**Data entries**
BEGIN

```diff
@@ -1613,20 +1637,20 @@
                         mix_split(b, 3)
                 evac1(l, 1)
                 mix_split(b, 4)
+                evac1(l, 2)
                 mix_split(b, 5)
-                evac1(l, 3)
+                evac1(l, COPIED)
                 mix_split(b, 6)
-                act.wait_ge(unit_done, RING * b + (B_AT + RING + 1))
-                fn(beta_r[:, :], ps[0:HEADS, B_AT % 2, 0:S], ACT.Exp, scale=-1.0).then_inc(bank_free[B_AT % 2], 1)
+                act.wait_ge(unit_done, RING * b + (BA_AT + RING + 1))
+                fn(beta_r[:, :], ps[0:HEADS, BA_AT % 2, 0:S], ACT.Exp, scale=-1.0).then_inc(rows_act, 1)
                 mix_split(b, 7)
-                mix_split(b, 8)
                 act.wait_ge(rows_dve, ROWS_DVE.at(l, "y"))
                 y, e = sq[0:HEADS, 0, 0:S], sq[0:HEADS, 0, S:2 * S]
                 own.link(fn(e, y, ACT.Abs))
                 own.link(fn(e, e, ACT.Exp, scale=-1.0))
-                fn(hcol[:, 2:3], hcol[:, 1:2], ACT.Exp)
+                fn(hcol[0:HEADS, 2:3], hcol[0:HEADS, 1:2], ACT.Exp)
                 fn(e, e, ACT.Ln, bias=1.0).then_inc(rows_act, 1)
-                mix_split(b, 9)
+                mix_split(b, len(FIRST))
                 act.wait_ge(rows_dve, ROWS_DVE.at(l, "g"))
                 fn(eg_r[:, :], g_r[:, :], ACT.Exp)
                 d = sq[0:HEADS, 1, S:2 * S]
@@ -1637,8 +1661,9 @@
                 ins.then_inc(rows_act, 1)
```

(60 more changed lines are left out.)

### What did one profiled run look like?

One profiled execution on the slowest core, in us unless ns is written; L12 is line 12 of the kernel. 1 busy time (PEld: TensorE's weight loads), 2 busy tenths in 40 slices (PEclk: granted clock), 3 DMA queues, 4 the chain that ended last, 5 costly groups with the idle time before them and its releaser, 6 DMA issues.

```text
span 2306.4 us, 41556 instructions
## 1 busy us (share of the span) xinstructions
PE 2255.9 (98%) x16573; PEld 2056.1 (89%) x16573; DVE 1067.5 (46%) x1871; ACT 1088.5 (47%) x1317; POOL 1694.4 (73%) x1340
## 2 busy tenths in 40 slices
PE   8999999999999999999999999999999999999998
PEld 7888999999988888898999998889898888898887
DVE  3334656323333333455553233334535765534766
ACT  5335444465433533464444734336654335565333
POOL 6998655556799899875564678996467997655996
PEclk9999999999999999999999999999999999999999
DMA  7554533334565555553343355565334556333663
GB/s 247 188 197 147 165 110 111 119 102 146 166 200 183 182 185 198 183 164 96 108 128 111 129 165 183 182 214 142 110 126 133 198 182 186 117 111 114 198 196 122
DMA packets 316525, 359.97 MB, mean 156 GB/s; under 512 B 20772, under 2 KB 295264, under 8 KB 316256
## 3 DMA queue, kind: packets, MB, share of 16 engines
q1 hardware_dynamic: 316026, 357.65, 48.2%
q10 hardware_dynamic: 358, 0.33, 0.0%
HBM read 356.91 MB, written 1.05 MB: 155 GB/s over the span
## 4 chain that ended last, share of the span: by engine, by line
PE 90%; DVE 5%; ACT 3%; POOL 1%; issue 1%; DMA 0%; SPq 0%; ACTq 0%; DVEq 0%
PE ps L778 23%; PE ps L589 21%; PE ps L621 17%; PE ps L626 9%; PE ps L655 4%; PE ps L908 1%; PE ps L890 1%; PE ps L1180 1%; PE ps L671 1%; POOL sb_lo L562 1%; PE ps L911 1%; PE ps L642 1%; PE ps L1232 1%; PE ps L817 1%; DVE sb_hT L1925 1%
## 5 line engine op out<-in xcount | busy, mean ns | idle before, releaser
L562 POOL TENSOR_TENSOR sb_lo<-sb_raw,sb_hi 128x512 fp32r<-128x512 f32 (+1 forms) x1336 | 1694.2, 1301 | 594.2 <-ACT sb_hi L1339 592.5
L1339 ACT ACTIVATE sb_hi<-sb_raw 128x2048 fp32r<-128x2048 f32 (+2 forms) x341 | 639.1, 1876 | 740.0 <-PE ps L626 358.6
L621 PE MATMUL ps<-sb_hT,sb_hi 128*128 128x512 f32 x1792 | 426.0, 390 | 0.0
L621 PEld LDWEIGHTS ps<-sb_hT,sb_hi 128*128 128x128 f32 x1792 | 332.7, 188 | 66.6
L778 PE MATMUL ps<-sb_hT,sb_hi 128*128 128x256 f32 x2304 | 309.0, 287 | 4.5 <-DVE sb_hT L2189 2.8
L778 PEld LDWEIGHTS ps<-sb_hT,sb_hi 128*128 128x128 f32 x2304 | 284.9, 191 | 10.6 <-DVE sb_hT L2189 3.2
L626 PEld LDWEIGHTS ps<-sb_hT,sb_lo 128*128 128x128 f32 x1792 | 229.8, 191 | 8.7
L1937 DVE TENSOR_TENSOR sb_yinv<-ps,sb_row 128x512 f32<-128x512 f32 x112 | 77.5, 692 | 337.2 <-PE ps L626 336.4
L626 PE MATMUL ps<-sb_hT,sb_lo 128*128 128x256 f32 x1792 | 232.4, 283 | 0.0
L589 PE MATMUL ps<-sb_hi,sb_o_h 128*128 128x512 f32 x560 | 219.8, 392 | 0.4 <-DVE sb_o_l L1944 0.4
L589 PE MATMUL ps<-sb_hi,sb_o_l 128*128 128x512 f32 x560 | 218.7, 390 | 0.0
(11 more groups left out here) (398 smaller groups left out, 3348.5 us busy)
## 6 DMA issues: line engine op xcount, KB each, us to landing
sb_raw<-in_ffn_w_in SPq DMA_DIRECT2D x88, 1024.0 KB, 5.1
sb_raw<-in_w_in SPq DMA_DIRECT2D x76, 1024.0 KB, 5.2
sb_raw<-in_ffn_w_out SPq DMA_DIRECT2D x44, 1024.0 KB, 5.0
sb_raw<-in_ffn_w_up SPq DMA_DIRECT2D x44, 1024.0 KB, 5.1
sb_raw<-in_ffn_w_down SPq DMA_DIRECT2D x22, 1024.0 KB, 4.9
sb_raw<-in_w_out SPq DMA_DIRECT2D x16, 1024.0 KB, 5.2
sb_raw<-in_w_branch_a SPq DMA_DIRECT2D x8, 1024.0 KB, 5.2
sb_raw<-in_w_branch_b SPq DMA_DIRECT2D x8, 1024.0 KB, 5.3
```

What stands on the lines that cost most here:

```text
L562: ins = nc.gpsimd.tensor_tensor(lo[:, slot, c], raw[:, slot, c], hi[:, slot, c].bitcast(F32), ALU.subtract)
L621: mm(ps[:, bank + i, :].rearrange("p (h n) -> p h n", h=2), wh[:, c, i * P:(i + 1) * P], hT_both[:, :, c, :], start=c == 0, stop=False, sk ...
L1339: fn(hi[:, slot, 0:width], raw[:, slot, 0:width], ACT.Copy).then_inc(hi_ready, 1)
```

END

**What you have to do**
I'd like all of the entries written out again exactly as they appear above.

**Written solution**
```diff
@@ -1613,20 +1637,20 @@
                         mix_split(b, 3)
                 evac1(l, 1)
                 mix_split(b, 4)
+                evac1(l, 2)
                 mix_split(b, 5)
-                evac1(l, 3)
+                evac1(l, COPIED)
                 mix_split(b, 6)
-                act.wait_ge(unit_done, RING * b + (B_AT + RING + 1))
-                fn(beta_r[:, :], ps[0:HEADS, B_AT % 2, 0:S], ACT.Exp, scale=-1.0).then_inc(bank_free[B_AT % 2], 1)
+                act.wait_ge(unit_done, RING * b + (BA_AT + RING + 1))
+                fn(beta_r[:, :], ps[0:HEADS, BA_AT % 2, 0:S], ACT.Exp, scale=-1.0).then_inc(rows_act, 1)
                 mix_split(b, 7)
-                mix_split(b, 8)
                 act.wait_ge(rows_dve, ROWS_DVE.at(l, "y"))
                 y, e = sq[0:HEADS, 0, 0:S], sq[0:HEADS, 0, S:2 * S]
                 own.link(fn(e, y, ACT.Abs))
                 own.link(fn(e, e, ACT.Exp, scale=-1.0))
-                fn(hcol[:, 2:3], hcol[:, 1:2], ACT.Exp)
+                fn(hcol[0:HEADS, 2:3], hcol[0:HEADS, 1:2], ACT.Exp)
                 fn(e, e, ACT.Ln, bias=1.0).then_inc(rows_act, 1)
-                mix_split(b, 9)
+                mix_split(b, len(FIRST))
                 act.wait_ge(rows_dve, ROWS_DVE.at(l, "g"))
                 fn(eg_r[:, :], g_r[:, :], ACT.Exp)
                 d = sq[0:HEADS, 1, S:2 * S]
@@ -1637,8 +1661,9 @@
                 ins.then_inc(rows_act, 1)
```

(60 more changed lines are left out.)

### What did one profiled run look like?

One profiled execution on the slowest core, in us unless ns is written; L12 is line 12 of the kernel. 1 busy time (PEld: TensorE's weight loads), 2 busy tenths in 40 slices (PEclk: granted clock), 3 DMA queues, 4 the chain that ended last, 5 costly groups with the idle time before them and its releaser, 6 DMA issues.

```text
span 2306.4 us, 41556 instructions
## 1 busy us (share of the span) xinstructions
PE 2255.9 (98%) x16573; PEld 2056.1 (89%) x16573; DVE 1067.5 (46%) x1871; ACT 1088.5 (47%) x1317; POOL 1694.4 (73%) x1340
## 2 busy tenths in 40 slices
PE   8999999999999999999999999999999999999998
PEld 7888999999988888898999998889898888898887
DVE  3334656323333333455553233334535765534766
ACT  5335444465433533464444734336654335565333
POOL 6998655556799899875564678996467997655996
PEclk9999999999999999999999999999999999999999
DMA  7554533334565555553343355565334556333663
GB/s 247 188 197 147 165 110 111 119 102 146 166 200 183 182 185 198 183 164 96 108 128 111 129 165 183 182 214 142 110 126 133 198 182 186 117 111 114 198 196 122
DMA packets 316525, 359.97 MB, mean 156 GB/s; under 512 B 20772, under 2 KB 295264, under 8 KB 316256
## 3 DMA queue, kind: packets, MB, share of 16 engines
q1 hardware_dynamic: 316026, 357.65, 48.2%
q10 hardware_dynamic: 358, 0.33, 0.0%
HBM read 356.91 MB, written 1.05 MB: 155 GB/s over the span
## 4 chain that ended last, share of the span: by engine, by line
PE 90%; DVE 5%; ACT 3%; POOL 1%; issue 1%; DMA 0%; SPq 0%; ACTq 0%; DVEq 0%
PE ps L778 23%; PE ps L589 21%; PE ps L621 17%; PE ps L626 9%; PE ps L655 4%; PE ps L908 1%; PE ps L890 1%; PE ps L1180 1%; PE ps L671 1%; POOL sb_lo L562 1%; PE ps L911 1%; PE ps L642 1%; PE ps L1232 1%; PE ps L817 1%; DVE sb_hT L1925 1%
## 5 line engine op out<-in xcount | busy, mean ns | idle before, releaser
L562 POOL TENSOR_TENSOR sb_lo<-sb_raw,sb_hi 128x512 fp32r<-128x512 f32 (+1 forms) x1336 | 1694.2, 1301 | 594.2 <-ACT sb_hi L1339 592.5
L1339 ACT ACTIVATE sb_hi<-sb_raw 128x2048 fp32r<-128x2048 f32 (+2 forms) x341 | 639.1, 1876 | 740.0 <-PE ps L626 358.6
L621 PE MATMUL ps<-sb_hT,sb_hi 128*128 128x512 f32 x1792 | 426.0, 390 | 0.0
L621 PEld LDWEIGHTS ps<-sb_hT,sb_hi 128*128 128x128 f32 x1792 | 332.7, 188 | 66.6
L778 PE MATMUL ps<-sb_hT,sb_hi 128*128 128x256 f32 x2304 | 309.0, 287 | 4.5 <-DVE sb_hT L2189 2.8
L778 PEld LDWEIGHTS ps<-sb_hT,sb_hi 128*128 128x128 f32 x2304 | 284.9, 191 | 10.6 <-DVE sb_hT L2189 3.2
L626 PEld LDWEIGHTS ps<-sb_hT,sb_lo 128*128 128x128 f32 x1792 | 229.8, 191 | 8.7
L1937 DVE TENSOR_TENSOR sb_yinv<-ps,sb_row 128x512 f32<-128x512 f32 x112 | 77.5, 692 | 337.2 <-PE ps L626 336.4
L626 PE MATMUL ps<-sb_hT,sb_lo 128*128 128x256 f32 x1792 | 232.4, 283 | 0.0
L589 PE MATMUL ps<-sb_hi,sb_o_h 128*128 128x512 f32 x560 | 219.8, 392 | 0.4 <-DVE sb_o_l L1944 0.4
L589 PE MATMUL ps<-sb_hi,sb_o_l 128*128 128x512 f32 x560 | 218.7, 390 | 0.0
(11 more groups left out here) (398 smaller groups left out, 3348.5 us busy)
## 6 DMA issues: line engine op xcount, KB each, us to landing
sb_raw<-in_ffn_w_in SPq DMA_DIRECT2D x88, 1024.0 KB, 5.1
sb_raw<-in_w_in SPq DMA_DIRECT2D x76, 1024.0 KB, 5.2
sb_raw<-in_ffn_w_out SPq DMA_DIRECT2D x44, 1024.0 KB, 5.0
sb_raw<-in_ffn_w_up SPq DMA_DIRECT2D x44, 1024.0 KB, 5.1
sb_raw<-in_ffn_w_down SPq DMA_DIRECT2D x22, 1024.0 KB, 4.9
sb_raw<-in_w_out SPq DMA_DIRECT2D x16, 1024.0 KB, 5.2
sb_raw<-in_w_branch_a SPq DMA_DIRECT2D x8, 1024.0 KB, 5.2
sb_raw<-in_w_branch_b SPq DMA_DIRECT2D x8, 1024.0 KB, 5.3
```

What stands on the lines that cost most here:

```text
L562: ins = nc.gpsimd.tensor_tensor(lo[:, slot, c], raw[:, slot, c], hi[:, slot, c].bitcast(F32), ALU.subtract)
L621: mm(ps[:, bank + i, :].rearrange("p (h n) -> p h n", h=2), wh[:, c, i * P:(i + 1) * P], hT_both[:, :, c, :], start=c == 0, stop=False, sk ...
L1339: fn(hi[:, slot, 0:width], raw[:, slot, 0:width], ACT.Copy).then_inc(hi_ready, 1)
```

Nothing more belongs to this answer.